(WORK INSTRUCTION)
Search for the word "shapes" in the entries. Each line that holds it should be copied.

Data extracted from a collection

++++++++

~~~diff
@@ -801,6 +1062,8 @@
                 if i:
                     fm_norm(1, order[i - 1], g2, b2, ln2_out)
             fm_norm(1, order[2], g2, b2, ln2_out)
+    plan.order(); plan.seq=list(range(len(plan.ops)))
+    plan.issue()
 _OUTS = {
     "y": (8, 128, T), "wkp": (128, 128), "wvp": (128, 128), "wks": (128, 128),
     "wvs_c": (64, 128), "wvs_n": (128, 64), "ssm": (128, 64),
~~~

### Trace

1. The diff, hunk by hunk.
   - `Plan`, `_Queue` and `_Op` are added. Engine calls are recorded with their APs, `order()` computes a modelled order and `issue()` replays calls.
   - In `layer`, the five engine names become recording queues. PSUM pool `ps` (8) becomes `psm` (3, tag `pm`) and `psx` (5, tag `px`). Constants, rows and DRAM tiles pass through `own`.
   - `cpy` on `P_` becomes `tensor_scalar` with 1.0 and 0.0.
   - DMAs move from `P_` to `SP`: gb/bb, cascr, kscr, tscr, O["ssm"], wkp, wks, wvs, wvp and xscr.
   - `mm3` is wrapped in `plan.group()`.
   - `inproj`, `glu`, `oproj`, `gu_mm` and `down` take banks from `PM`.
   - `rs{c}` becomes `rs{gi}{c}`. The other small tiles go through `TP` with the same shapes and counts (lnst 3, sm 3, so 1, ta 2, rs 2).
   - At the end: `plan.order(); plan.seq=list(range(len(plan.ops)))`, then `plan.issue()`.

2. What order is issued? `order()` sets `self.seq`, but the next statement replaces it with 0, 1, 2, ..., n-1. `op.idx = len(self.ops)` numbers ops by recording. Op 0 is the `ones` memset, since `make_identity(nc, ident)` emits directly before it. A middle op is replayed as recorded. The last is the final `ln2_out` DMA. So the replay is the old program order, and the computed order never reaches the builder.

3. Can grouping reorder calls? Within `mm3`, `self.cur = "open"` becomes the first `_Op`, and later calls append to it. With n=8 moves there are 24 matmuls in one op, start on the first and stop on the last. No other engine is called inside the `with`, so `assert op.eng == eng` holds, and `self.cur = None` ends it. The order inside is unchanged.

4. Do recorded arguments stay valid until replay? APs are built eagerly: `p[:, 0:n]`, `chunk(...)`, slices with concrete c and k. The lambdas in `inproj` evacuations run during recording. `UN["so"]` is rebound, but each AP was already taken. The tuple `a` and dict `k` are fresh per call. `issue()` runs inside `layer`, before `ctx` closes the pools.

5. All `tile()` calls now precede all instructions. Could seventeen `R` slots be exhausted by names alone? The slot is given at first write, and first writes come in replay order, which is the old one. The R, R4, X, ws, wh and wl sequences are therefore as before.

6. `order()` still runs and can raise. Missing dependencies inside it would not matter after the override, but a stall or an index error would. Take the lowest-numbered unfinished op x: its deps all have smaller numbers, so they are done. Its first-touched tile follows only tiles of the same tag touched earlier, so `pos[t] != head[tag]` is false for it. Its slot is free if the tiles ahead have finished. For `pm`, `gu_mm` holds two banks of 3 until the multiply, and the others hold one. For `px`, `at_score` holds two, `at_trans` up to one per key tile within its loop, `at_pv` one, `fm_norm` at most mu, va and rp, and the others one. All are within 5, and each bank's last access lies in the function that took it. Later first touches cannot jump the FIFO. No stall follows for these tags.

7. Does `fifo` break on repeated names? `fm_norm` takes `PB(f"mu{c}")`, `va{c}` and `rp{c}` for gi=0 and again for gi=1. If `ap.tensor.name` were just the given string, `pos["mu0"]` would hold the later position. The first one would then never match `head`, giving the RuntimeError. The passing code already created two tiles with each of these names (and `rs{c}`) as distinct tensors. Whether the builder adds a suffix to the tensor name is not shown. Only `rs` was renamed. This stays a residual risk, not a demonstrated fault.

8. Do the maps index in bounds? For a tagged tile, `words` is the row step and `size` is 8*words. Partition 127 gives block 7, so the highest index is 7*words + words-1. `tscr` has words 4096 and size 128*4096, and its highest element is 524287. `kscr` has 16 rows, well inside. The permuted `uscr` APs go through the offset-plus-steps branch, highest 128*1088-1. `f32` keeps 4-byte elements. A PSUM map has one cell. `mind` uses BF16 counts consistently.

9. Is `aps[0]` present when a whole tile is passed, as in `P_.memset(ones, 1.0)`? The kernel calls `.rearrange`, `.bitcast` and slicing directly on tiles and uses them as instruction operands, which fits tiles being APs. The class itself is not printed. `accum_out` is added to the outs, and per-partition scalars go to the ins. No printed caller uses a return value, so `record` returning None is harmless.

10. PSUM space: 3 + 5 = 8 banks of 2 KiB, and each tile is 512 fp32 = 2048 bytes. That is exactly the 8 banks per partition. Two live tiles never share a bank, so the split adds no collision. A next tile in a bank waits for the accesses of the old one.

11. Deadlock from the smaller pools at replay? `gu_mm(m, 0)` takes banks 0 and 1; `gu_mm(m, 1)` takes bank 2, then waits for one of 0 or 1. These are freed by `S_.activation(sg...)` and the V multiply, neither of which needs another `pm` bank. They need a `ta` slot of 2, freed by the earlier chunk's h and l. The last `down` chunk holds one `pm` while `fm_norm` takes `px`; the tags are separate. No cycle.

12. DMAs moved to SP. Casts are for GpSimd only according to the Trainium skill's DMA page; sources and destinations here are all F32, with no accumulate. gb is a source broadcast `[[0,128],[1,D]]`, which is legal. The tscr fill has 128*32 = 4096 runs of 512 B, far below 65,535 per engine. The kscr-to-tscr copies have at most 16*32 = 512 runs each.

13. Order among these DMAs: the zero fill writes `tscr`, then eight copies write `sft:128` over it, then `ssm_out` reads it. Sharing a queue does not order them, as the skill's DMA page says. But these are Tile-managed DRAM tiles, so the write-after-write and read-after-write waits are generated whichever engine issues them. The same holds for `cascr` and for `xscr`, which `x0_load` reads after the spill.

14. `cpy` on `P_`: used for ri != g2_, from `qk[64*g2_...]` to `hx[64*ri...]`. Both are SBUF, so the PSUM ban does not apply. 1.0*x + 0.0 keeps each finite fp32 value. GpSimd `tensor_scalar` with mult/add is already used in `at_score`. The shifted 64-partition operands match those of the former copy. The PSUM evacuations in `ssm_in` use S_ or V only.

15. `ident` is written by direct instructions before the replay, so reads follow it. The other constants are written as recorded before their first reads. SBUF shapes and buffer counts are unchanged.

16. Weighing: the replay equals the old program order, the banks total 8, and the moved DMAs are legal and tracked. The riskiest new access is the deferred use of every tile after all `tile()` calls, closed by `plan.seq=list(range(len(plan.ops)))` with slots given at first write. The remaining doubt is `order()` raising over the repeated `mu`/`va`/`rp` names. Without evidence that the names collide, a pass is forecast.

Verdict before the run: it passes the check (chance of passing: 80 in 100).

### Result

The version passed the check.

++++++++

(EXPECTED ANSWER)
   - `rs{c}` becomes `rs{gi}{c}`. The other small tiles go through `TP` with the same shapes and counts (lnst 3, sm 3, so 1, ta 2, rs 2).
15. `ident` is written by direct instructions before the replay, so reads follow it. The other constants are written as recorded before their first reads. SBUF shapes and buffer counts are unchanged.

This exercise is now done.